## WORK ORDER
From the line containing "- The softmax chain keeps" to the end of the listing, copy each line exactly and leave out all others.

## GIVEN DATA
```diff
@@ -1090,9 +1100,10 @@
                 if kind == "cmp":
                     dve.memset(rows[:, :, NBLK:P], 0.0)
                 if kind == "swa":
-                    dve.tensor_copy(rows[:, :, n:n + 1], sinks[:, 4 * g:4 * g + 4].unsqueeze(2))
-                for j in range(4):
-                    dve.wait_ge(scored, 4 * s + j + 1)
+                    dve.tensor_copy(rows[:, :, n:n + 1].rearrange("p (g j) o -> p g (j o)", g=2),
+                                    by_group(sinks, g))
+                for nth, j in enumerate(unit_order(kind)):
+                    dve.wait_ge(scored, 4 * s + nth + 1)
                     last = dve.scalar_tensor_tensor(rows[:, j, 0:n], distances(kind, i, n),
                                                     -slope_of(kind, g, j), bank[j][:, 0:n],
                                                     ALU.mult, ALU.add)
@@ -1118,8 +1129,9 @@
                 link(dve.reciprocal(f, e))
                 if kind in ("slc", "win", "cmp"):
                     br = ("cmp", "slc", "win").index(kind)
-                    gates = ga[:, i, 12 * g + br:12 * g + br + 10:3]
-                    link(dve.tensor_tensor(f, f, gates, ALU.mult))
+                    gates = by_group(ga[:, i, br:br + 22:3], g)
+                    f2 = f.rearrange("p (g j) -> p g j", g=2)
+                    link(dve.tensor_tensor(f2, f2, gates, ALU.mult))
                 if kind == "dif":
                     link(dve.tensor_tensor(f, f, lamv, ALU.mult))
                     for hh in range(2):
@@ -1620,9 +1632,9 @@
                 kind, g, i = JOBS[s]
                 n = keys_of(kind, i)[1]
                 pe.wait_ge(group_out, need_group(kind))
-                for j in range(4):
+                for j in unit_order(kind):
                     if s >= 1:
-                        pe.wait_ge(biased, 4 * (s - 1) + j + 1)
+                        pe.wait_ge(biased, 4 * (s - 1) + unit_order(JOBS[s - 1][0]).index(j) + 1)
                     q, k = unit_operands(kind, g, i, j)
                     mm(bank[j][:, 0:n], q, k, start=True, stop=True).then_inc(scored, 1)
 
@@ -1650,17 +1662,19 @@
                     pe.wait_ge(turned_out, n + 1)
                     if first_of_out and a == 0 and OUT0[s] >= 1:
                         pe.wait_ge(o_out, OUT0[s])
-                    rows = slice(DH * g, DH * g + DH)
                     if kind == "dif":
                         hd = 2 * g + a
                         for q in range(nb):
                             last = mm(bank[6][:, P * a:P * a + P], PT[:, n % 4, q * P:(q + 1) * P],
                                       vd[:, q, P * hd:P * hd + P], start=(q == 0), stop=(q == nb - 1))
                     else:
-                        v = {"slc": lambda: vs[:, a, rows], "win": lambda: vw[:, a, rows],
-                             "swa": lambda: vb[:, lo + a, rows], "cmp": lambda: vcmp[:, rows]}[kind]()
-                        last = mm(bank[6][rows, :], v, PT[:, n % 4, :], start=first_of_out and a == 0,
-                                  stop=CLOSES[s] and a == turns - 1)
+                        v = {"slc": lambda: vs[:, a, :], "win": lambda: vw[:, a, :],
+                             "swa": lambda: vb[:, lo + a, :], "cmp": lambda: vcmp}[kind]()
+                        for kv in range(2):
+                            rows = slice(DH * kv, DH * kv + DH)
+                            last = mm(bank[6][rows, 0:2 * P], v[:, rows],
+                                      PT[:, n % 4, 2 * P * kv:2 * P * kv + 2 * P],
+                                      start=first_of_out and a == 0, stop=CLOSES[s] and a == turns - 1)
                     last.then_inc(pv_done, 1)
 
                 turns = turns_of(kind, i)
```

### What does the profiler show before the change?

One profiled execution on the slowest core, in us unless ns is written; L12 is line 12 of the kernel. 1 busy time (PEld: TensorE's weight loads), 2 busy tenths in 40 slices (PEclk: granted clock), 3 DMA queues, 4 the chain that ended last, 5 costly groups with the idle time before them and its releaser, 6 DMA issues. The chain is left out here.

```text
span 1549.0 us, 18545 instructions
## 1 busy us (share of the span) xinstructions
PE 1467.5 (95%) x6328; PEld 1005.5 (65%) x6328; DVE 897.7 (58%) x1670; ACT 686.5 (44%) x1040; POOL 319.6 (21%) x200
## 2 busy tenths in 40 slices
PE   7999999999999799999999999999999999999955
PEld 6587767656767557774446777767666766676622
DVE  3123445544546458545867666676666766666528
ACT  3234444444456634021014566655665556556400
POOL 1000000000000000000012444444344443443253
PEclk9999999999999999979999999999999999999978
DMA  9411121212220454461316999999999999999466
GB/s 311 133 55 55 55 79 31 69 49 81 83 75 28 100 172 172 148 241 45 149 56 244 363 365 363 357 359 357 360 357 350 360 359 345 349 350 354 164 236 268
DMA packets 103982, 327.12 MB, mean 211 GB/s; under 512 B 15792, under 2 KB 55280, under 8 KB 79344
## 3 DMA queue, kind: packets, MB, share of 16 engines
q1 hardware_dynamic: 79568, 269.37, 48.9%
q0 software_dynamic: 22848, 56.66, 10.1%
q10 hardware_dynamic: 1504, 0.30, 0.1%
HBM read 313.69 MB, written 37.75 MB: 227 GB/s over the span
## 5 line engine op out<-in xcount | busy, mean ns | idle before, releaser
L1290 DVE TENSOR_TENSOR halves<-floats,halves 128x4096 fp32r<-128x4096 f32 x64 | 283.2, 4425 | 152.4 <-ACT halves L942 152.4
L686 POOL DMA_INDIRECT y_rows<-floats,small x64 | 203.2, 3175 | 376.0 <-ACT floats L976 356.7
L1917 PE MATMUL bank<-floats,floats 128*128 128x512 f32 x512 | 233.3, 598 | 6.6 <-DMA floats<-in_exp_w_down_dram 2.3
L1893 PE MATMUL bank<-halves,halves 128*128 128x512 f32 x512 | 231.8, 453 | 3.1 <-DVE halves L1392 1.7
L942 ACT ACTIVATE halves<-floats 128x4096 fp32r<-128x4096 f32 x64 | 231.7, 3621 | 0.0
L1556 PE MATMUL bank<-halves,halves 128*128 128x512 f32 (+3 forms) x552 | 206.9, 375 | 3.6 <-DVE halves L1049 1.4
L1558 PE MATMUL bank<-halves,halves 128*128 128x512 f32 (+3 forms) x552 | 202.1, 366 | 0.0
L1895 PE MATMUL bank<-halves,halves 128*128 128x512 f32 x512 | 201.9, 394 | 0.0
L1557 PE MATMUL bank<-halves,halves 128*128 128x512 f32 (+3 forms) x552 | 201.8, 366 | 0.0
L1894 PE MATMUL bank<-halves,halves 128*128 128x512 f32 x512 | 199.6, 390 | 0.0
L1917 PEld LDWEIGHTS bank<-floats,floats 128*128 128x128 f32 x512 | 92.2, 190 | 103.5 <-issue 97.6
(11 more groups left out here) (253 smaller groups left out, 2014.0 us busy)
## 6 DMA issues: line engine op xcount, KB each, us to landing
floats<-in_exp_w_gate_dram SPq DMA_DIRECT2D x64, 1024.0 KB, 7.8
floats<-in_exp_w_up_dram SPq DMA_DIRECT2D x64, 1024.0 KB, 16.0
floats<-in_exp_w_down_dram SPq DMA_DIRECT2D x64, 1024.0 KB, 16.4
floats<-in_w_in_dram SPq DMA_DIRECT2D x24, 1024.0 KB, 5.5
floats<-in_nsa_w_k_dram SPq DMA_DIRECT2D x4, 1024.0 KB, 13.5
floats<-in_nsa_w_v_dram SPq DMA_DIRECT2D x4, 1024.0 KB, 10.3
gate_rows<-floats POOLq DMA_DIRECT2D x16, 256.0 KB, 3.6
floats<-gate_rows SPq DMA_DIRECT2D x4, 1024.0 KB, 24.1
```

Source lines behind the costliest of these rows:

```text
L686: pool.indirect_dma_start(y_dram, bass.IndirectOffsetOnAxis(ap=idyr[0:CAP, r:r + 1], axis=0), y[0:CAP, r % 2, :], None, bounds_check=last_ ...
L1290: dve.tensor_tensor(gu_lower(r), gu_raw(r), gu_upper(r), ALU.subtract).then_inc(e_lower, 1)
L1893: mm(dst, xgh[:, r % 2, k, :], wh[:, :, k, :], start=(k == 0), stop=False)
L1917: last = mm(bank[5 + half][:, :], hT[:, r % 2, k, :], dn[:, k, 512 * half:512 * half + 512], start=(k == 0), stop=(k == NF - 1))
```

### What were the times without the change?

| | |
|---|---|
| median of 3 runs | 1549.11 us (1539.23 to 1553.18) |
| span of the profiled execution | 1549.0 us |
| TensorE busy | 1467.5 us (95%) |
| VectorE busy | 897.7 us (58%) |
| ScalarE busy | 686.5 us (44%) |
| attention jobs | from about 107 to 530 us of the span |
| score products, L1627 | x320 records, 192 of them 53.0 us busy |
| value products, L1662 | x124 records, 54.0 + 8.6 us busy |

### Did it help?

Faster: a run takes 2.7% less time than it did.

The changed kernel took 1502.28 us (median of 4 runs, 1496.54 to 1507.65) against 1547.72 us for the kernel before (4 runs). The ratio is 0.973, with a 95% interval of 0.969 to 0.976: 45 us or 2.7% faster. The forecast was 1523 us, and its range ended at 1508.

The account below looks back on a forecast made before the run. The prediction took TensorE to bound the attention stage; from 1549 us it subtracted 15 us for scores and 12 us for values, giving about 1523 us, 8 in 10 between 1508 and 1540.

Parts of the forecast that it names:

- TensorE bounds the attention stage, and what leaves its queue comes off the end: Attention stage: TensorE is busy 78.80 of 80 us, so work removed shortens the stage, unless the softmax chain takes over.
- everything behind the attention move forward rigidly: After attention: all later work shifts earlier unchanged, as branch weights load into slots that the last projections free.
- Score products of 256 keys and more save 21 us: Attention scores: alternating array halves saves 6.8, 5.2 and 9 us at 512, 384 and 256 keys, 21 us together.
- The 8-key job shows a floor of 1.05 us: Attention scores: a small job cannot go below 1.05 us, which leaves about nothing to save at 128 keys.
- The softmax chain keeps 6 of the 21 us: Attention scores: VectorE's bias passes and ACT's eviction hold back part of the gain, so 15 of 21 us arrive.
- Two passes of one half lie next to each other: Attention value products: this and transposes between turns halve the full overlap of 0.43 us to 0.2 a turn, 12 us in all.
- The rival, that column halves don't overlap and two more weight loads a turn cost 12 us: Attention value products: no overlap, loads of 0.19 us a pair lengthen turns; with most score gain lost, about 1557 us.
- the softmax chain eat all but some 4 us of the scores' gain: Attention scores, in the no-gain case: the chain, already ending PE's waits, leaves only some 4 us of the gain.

## ANSWER FOR THIS EXERCISE
- The softmax chain keeps 6 of the 21 us: Attention scores: VectorE's bias passes and ACT's eviction hold back part of the gain, so 15 of 21 us arrive.
- Two passes of one half lie next to each other: Attention value products: this and transposes between turns halve the full overlap of 0.43 us to 0.2 a turn, 12 us in all.
- The rival, that column halves don't overlap and two more weight loads a turn cost 12 us: Attention value products: no overlap, loads of 0.19 us a pair lengthen turns; with most score gain lost, about 1557 us.
- the softmax chain eat all but some 4 us of the scores' gain: Attention scores, in the no-gain case: the chain, already ending PE's waits, leaves only some 4 us of the gain.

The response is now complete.